■ EXERCISE PROMPT: Using the entries below, write out the line with "dist = jnp.abs(qpos[:, :, None]", the line with "kk = jnp.concatenate([k_cache, k_new], axis=1)", and every line in between, exactly as each is written.

■ DATA LISTING:
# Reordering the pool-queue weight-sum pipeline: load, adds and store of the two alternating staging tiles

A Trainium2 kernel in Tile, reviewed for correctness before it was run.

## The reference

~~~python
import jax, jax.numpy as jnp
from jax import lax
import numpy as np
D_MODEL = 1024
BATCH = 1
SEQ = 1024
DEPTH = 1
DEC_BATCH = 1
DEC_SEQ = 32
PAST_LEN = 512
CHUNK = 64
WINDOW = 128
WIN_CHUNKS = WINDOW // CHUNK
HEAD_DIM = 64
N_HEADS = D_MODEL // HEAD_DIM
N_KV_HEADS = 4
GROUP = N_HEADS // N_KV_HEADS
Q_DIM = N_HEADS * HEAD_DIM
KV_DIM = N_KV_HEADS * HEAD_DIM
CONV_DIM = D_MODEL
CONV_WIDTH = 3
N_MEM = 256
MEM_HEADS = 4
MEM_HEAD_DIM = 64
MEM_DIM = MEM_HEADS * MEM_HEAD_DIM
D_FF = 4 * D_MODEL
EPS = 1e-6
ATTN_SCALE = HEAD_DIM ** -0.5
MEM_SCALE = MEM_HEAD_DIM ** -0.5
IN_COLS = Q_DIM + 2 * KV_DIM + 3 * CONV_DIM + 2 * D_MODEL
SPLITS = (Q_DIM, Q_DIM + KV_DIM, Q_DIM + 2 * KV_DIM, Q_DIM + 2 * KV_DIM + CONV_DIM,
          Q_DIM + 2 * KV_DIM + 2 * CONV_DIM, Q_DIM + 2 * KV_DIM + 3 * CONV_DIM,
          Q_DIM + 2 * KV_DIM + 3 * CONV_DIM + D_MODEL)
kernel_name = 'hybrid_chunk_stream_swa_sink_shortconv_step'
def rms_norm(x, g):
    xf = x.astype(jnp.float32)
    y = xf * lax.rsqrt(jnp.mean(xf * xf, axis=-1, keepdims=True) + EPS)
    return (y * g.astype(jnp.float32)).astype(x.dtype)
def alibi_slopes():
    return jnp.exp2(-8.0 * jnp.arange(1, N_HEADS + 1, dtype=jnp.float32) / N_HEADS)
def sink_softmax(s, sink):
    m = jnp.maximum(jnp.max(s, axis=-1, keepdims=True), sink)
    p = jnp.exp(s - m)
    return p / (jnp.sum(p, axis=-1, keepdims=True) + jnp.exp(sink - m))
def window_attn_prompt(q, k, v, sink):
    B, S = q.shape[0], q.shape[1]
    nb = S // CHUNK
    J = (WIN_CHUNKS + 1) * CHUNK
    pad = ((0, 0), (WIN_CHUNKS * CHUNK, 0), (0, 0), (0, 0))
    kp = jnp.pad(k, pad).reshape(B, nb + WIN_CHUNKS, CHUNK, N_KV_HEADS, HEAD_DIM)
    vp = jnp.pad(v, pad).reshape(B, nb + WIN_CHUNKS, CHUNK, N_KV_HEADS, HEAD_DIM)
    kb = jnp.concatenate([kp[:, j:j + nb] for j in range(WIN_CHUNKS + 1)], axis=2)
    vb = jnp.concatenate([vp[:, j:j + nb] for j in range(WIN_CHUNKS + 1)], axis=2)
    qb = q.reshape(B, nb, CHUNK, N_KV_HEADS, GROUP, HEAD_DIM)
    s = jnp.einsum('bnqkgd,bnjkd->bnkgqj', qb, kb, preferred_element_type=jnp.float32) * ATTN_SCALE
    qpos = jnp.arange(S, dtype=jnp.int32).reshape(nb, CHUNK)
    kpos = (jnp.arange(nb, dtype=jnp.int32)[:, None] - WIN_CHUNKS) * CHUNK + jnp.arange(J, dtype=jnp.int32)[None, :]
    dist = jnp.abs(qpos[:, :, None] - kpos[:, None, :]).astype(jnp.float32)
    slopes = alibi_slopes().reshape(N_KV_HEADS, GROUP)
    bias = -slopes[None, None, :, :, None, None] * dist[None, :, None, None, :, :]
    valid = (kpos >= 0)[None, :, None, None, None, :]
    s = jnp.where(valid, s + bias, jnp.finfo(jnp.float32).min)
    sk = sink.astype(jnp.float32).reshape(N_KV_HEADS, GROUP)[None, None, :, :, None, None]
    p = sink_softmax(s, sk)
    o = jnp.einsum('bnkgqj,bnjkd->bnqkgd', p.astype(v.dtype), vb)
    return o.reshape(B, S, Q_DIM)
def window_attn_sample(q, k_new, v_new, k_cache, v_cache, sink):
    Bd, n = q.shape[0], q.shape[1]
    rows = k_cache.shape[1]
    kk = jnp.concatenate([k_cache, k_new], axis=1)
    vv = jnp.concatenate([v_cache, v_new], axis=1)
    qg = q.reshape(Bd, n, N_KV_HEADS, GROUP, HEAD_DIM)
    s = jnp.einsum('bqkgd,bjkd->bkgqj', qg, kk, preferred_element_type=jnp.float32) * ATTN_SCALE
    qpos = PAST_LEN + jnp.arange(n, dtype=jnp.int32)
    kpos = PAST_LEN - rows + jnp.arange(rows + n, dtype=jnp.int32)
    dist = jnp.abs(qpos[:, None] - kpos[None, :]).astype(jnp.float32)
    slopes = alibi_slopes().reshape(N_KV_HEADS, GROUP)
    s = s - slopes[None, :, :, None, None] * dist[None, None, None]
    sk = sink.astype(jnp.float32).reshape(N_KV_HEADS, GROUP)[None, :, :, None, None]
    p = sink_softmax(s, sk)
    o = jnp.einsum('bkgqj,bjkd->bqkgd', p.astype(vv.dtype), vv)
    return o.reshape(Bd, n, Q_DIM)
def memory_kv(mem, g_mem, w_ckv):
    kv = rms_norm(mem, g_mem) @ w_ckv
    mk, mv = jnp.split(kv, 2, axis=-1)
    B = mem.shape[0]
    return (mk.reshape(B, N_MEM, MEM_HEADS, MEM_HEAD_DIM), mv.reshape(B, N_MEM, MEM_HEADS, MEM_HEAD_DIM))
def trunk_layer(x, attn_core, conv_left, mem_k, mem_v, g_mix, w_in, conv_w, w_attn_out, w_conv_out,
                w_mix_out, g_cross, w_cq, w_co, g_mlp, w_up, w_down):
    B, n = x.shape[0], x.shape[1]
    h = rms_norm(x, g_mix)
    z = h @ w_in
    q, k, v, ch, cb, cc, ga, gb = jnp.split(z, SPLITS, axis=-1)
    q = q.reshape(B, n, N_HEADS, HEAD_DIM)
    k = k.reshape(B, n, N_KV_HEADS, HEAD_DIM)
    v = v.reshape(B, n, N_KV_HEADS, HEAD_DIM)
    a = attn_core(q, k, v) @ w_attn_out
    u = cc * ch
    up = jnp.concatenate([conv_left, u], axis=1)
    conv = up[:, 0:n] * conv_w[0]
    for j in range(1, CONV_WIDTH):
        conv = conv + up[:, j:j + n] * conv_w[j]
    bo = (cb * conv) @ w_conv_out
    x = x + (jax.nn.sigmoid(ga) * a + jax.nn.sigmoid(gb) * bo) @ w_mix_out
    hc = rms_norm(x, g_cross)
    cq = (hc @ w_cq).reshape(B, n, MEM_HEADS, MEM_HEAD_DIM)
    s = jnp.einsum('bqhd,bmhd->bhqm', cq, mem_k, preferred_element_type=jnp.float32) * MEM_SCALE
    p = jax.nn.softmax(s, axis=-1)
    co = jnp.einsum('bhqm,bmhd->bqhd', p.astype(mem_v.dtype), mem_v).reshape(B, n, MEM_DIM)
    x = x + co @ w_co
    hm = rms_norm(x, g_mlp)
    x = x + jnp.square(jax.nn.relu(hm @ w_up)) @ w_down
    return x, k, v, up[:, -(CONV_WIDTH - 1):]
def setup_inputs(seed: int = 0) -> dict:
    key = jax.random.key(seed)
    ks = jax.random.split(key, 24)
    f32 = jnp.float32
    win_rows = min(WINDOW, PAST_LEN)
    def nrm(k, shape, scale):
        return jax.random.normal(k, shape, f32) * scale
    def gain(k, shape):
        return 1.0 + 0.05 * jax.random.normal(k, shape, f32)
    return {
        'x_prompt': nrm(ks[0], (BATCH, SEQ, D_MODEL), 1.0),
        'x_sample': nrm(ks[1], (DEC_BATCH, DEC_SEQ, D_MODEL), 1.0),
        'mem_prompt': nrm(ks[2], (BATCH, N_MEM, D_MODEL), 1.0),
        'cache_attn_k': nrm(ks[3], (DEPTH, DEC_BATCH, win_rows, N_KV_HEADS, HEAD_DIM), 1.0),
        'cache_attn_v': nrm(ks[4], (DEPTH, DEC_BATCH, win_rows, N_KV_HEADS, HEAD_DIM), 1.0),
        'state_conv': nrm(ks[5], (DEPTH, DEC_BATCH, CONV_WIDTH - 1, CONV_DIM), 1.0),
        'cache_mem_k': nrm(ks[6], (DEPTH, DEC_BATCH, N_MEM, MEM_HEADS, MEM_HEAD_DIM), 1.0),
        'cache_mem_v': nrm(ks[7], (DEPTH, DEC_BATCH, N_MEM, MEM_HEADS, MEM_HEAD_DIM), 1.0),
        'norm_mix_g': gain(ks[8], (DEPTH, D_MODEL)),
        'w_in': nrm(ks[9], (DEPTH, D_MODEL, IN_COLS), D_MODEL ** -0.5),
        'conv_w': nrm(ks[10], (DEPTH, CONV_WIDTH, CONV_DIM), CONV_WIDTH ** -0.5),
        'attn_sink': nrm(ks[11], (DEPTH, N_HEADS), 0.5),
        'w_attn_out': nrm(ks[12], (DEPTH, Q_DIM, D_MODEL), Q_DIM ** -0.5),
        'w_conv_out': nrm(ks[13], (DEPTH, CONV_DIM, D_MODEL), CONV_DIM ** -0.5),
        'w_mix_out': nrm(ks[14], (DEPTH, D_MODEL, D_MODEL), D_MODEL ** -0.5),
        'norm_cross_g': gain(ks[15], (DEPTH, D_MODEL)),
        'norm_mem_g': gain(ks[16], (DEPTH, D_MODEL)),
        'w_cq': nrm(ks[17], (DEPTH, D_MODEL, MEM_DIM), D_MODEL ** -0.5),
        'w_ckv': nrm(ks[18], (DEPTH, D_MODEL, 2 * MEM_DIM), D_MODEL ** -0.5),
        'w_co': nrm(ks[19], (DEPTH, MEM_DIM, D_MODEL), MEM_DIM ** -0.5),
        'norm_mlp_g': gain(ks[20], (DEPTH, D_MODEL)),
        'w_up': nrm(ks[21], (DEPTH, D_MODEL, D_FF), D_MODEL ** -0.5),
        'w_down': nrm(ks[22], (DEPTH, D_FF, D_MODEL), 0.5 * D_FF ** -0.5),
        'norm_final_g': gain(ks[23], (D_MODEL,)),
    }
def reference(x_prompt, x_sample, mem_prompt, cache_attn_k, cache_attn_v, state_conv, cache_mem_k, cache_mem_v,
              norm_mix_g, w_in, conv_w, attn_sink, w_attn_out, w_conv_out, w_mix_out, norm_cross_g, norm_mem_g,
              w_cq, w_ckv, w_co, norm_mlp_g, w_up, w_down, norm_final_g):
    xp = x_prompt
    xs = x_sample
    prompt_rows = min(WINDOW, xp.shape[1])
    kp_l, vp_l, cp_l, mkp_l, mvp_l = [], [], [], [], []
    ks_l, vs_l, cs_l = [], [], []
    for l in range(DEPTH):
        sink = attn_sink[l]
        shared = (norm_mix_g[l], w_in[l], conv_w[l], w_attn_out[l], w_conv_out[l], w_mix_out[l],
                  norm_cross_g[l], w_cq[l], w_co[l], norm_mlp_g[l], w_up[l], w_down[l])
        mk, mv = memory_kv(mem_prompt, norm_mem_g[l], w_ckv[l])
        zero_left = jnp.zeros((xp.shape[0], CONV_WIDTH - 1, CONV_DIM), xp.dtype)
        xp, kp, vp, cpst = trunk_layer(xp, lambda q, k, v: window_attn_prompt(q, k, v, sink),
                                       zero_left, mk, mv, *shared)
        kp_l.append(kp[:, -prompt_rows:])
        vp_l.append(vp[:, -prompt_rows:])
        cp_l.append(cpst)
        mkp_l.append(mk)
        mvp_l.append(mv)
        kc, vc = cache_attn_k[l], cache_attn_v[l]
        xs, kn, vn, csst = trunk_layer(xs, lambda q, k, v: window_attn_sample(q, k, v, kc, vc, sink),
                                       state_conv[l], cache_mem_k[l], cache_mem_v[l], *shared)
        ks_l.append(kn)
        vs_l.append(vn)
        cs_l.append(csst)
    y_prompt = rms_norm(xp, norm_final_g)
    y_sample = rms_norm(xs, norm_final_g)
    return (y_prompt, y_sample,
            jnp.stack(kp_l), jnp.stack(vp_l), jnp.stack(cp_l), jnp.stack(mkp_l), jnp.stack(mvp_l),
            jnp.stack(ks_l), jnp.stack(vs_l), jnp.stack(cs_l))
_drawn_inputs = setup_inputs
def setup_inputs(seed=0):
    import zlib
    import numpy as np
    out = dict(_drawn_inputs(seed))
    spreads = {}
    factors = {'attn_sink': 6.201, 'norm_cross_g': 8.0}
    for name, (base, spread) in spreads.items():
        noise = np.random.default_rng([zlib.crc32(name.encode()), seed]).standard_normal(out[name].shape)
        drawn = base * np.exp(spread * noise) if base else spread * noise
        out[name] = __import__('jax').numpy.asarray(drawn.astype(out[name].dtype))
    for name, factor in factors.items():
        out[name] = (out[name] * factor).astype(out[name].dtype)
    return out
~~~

■ SOLVED EXERCISE:
    dist = jnp.abs(qpos[:, :, None] - kpos[:, None, :]).astype(jnp.float32)
    slopes = alibi_slopes().reshape(N_KV_HEADS, GROUP)
    bias = -slopes[None, None, :, :, None, None] * dist[None, :, None, None, :, :]
    valid = (kpos >= 0)[None, :, None, None, None, :]
    s = jnp.where(valid, s + bias, jnp.finfo(jnp.float32).min)
    sk = sink.astype(jnp.float32).reshape(N_KV_HEADS, GROUP)[None, None, :, :, None, None]
    p = sink_softmax(s, sk)
    o = jnp.einsum('bnkgqj,bnjkd->bnqkgd', p.astype(v.dtype), vb)
    return o.reshape(B, S, Q_DIM)
def window_attn_sample(q, k_new, v_new, k_cache, v_cache, sink):
    Bd, n = q.shape[0], q.shape[1]
    rows = k_cache.shape[1]
    kk = jnp.concatenate([k_cache, k_new], axis=1)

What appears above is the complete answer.